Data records
⟨

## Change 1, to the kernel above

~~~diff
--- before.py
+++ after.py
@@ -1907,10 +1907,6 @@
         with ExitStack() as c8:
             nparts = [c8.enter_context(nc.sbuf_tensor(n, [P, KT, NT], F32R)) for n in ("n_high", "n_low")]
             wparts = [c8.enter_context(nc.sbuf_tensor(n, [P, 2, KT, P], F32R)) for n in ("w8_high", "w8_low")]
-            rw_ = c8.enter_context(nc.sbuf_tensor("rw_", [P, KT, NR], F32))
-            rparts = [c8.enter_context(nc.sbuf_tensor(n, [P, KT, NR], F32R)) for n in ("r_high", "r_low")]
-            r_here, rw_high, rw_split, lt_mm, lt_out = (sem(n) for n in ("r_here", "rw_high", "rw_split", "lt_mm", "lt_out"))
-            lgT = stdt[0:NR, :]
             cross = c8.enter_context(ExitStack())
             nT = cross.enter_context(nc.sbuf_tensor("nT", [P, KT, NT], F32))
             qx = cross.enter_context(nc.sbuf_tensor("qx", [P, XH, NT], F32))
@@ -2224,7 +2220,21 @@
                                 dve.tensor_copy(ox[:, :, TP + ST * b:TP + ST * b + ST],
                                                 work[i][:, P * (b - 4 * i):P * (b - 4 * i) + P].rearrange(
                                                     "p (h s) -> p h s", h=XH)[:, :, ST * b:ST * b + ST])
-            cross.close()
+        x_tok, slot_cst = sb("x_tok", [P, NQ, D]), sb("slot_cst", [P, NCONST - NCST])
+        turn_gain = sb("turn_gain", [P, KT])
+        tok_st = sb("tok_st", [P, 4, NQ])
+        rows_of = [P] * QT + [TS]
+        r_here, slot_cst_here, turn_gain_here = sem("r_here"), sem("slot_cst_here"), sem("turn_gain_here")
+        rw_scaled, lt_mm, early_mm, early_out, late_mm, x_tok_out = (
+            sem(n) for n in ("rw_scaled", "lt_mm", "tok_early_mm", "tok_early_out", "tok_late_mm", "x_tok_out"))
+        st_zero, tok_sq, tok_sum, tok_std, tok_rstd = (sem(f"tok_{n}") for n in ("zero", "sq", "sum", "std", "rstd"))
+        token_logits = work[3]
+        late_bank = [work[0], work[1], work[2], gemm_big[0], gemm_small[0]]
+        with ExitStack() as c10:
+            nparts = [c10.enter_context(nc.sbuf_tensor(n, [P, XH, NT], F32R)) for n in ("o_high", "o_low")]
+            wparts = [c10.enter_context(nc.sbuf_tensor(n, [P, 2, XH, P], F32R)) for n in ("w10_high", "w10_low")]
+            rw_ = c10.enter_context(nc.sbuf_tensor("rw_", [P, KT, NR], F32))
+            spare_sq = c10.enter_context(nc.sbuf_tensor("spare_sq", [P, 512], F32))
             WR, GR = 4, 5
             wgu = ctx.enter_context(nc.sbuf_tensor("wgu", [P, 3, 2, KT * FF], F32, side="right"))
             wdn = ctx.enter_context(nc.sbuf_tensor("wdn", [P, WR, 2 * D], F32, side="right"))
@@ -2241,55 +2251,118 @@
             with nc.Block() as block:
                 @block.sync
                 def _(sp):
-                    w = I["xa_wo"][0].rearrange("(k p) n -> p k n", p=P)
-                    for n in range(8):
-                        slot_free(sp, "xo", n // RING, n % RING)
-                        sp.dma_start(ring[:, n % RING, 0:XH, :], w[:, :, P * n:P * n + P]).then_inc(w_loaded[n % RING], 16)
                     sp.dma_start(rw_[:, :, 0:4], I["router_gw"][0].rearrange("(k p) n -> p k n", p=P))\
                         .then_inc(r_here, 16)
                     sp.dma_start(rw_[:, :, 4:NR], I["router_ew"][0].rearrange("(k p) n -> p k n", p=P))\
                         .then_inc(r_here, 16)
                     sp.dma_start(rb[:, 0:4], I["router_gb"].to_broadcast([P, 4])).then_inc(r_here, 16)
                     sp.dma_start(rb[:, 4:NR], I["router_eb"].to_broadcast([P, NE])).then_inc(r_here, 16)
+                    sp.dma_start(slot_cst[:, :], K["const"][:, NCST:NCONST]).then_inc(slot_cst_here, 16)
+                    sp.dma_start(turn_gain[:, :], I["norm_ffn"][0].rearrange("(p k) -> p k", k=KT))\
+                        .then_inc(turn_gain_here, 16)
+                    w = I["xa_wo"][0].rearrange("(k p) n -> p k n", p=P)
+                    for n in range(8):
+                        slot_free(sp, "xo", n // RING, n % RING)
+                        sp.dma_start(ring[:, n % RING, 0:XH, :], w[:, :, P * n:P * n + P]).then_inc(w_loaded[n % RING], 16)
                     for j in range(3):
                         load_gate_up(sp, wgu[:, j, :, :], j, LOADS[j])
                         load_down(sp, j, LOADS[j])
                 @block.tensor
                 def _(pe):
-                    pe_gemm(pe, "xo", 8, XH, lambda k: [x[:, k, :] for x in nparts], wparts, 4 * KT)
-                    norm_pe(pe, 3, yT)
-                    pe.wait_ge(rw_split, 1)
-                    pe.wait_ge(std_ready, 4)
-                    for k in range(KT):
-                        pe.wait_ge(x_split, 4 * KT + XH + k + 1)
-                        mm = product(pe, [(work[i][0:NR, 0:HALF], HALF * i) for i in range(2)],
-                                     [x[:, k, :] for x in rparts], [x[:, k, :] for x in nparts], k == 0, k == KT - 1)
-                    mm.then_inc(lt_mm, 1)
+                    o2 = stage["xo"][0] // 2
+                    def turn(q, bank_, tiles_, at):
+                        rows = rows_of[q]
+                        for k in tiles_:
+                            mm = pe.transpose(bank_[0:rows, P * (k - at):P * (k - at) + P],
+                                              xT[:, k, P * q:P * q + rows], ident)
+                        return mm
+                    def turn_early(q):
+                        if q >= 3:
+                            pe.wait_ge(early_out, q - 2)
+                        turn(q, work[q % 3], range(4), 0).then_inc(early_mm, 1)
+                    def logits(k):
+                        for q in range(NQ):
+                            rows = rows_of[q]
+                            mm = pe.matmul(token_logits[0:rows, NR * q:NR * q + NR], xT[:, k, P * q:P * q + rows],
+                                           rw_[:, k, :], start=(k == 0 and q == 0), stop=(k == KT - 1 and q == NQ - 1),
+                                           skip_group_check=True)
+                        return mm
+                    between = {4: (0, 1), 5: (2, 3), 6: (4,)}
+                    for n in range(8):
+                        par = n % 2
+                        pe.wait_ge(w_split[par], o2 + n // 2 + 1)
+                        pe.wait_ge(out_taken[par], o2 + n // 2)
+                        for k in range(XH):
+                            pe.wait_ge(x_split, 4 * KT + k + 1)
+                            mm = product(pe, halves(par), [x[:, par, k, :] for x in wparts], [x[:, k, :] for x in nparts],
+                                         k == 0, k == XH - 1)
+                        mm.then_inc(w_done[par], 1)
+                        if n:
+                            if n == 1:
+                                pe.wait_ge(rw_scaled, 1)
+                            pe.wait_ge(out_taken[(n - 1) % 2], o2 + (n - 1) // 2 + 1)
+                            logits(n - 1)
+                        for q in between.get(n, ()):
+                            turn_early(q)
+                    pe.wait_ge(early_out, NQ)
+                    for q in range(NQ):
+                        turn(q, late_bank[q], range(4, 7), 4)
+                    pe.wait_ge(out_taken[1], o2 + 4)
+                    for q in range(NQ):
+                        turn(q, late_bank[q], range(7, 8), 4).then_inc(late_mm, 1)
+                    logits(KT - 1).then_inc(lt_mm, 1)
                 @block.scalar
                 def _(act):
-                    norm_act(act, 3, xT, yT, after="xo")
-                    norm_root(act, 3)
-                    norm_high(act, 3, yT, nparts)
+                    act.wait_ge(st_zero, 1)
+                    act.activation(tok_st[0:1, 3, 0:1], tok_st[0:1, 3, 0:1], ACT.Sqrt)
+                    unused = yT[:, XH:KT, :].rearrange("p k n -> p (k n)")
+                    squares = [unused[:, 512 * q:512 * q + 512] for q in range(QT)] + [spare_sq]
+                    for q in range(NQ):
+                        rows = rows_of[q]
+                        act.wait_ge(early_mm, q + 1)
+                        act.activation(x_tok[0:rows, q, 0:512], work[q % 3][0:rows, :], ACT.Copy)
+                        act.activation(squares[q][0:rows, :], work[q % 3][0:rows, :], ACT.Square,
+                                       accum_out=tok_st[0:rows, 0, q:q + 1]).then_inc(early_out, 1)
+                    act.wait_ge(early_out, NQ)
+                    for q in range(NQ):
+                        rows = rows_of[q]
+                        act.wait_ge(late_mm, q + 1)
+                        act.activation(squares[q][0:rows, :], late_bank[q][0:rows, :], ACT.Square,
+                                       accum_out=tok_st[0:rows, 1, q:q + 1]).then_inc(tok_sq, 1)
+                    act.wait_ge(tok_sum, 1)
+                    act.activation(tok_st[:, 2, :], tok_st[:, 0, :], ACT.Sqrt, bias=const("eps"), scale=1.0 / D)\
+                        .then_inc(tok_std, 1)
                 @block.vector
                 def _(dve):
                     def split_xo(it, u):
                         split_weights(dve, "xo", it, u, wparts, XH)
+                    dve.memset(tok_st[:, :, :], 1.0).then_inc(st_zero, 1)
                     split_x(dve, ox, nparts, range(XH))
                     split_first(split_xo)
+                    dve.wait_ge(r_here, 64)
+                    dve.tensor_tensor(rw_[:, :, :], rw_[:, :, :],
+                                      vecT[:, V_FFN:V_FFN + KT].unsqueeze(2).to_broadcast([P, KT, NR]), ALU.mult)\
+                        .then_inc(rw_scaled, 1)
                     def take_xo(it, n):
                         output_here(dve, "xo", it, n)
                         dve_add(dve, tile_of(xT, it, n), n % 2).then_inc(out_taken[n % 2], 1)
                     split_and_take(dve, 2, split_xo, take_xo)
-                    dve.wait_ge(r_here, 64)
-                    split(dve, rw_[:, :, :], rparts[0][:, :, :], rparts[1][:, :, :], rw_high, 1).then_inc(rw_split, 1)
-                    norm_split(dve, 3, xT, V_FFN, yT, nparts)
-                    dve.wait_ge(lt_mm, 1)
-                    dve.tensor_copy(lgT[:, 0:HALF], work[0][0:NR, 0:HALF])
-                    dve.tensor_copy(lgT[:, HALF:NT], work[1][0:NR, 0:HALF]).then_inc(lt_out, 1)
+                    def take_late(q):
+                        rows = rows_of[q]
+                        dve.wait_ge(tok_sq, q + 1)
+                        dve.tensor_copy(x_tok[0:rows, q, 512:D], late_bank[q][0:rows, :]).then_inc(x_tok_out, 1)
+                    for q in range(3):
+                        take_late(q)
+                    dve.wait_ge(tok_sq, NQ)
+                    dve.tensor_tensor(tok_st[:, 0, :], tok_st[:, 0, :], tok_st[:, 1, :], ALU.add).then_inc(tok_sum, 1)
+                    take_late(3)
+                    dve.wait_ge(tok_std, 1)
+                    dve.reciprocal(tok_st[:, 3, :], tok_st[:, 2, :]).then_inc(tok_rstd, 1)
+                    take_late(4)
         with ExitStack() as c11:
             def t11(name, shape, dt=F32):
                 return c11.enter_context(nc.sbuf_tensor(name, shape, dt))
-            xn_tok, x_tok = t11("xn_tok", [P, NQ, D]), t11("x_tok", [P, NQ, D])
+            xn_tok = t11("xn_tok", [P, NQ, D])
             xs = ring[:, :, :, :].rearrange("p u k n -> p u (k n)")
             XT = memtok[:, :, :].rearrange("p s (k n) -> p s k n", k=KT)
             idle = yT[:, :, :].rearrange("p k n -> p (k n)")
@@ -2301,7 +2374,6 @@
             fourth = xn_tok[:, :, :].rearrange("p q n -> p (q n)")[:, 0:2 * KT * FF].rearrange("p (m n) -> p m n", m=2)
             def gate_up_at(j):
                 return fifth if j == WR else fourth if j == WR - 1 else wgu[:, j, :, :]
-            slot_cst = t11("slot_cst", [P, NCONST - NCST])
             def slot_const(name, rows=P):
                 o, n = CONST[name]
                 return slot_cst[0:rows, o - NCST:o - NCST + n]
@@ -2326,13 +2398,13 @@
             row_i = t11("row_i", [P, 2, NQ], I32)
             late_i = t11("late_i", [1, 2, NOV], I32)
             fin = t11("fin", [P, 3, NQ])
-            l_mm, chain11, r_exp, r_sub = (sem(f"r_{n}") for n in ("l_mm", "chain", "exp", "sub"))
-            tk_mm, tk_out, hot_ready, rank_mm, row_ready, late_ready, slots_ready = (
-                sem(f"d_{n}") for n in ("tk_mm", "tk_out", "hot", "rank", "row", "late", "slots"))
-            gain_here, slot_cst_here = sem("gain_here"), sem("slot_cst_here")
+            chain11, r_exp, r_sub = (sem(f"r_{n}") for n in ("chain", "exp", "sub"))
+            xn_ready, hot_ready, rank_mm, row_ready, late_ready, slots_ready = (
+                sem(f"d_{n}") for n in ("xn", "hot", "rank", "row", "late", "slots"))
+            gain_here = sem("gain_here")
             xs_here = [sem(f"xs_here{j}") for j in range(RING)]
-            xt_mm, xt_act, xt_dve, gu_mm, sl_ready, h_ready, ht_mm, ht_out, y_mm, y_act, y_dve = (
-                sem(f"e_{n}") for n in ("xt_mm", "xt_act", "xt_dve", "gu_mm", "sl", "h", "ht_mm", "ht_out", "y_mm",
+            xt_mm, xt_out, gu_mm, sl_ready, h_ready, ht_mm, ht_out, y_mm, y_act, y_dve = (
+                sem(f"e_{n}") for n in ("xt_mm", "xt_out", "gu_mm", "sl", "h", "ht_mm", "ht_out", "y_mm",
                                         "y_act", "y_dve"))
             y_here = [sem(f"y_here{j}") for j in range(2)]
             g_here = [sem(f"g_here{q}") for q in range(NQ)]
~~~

⟩

Gather from the data above every line with the string "NCST".

+        x_tok, slot_cst = sb("x_tok", [P, NQ, D]), sb("slot_cst", [P, NCONST - NCST])
+                    sp.dma_start(slot_cst[:, :], K["const"][:, NCST:NCONST]).then_inc(slot_cst_here, 16)
-            slot_cst = t11("slot_cst", [P, NCONST - NCST])
                 return slot_cst[0:rows, o - NCST:o - NCST + n]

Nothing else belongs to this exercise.